* **ASSIGNMENT**
Check each line of the entries below for the string "background"; copy every line where it appears.

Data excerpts
......
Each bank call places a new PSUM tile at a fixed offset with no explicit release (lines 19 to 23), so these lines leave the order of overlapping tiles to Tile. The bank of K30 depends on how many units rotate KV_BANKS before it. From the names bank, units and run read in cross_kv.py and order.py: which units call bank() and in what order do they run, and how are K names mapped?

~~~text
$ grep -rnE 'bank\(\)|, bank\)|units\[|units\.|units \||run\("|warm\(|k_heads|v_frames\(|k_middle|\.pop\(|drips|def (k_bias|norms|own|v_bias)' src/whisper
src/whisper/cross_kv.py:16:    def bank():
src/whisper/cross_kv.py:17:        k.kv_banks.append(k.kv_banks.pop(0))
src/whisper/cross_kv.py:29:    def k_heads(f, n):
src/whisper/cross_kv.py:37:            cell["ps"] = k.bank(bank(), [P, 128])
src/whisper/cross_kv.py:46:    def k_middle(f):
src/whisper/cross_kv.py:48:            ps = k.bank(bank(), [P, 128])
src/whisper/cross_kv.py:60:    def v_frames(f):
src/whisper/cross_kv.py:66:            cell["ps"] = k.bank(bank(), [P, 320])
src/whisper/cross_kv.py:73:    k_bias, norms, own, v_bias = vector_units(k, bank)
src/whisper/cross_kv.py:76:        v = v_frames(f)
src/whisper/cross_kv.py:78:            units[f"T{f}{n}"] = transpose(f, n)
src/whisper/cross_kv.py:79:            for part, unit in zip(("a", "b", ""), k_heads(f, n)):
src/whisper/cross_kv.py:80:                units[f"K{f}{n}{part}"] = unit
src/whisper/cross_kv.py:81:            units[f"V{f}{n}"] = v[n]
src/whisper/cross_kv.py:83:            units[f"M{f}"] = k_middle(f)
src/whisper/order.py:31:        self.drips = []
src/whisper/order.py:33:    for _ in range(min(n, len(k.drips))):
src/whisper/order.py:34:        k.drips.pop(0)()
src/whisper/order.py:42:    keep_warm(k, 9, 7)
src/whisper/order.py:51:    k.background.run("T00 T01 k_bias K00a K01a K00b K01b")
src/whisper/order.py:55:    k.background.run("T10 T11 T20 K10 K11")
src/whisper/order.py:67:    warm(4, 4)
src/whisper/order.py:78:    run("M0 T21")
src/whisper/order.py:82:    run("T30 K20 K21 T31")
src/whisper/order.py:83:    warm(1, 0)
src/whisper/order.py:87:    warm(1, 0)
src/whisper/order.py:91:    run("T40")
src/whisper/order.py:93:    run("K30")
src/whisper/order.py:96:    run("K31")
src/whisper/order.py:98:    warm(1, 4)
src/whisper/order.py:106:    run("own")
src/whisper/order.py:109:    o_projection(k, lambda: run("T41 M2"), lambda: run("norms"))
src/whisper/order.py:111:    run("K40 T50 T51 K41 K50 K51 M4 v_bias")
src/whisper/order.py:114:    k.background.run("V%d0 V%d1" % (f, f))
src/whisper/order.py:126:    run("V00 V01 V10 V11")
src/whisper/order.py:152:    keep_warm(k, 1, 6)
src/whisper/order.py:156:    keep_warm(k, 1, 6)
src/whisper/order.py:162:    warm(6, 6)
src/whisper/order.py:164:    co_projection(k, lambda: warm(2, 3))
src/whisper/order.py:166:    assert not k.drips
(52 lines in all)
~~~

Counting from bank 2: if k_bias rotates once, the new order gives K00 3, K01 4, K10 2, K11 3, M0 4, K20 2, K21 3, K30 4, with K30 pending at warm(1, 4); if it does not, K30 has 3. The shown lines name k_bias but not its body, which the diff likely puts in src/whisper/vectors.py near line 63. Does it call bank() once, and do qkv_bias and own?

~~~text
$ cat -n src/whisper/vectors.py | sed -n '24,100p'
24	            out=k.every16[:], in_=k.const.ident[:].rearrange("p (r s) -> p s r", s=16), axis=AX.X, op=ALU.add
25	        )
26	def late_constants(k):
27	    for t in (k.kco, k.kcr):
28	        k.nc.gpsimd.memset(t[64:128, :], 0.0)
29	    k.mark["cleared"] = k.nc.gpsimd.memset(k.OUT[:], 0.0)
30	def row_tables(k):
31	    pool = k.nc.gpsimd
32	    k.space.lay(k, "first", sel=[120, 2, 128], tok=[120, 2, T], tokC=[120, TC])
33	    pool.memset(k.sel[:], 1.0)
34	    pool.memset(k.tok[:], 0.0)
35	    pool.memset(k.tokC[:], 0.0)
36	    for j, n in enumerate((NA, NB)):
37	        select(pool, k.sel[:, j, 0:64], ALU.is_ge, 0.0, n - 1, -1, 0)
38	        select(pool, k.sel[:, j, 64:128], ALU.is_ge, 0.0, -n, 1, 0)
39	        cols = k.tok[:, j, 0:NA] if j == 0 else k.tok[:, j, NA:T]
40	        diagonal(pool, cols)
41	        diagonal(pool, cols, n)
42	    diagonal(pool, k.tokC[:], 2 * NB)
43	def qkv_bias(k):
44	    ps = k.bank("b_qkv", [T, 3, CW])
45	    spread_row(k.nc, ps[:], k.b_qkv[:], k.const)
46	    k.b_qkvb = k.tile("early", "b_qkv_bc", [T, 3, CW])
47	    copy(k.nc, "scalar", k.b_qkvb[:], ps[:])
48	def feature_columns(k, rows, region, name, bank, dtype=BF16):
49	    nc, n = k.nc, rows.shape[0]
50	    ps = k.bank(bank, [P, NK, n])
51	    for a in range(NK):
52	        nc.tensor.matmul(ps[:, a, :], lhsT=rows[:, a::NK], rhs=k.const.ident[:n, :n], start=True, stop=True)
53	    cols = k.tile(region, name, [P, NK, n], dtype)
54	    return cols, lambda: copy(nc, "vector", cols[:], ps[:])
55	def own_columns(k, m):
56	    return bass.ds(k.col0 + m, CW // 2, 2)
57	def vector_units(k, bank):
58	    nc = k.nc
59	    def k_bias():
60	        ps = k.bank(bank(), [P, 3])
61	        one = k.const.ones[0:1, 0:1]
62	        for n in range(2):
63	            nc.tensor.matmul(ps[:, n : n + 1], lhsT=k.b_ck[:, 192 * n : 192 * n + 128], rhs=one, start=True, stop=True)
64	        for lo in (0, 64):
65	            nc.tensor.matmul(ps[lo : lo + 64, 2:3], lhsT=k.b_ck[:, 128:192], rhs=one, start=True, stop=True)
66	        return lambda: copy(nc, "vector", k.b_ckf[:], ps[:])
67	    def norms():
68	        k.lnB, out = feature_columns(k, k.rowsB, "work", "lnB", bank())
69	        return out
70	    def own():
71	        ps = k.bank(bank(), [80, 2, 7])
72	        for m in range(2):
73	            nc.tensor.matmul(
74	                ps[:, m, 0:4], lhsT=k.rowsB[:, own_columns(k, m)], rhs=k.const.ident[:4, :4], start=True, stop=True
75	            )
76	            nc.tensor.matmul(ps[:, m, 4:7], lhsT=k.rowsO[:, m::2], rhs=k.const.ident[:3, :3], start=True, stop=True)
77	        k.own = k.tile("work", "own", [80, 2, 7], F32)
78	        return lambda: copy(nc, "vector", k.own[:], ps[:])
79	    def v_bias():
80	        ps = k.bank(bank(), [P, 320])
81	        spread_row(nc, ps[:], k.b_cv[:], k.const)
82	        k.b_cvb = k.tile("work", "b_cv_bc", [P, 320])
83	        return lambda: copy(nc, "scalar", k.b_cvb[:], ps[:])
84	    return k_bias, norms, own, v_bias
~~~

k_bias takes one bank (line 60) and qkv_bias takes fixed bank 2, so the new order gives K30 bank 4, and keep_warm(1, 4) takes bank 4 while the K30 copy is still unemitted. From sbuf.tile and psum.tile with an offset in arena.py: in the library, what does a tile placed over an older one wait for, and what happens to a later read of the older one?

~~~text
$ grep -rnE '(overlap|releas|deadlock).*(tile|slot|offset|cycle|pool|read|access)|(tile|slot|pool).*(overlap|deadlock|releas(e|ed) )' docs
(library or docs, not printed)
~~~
......
* **REPLY**
src/whisper/order.py:51:    k.background.run("T00 T01 k_bias K00a K01a K00b K01b")
src/whisper/order.py:55:    k.background.run("T10 T11 T20 K10 K11")
src/whisper/order.py:114:    k.background.run("V%d0 V%d1" % (f, f))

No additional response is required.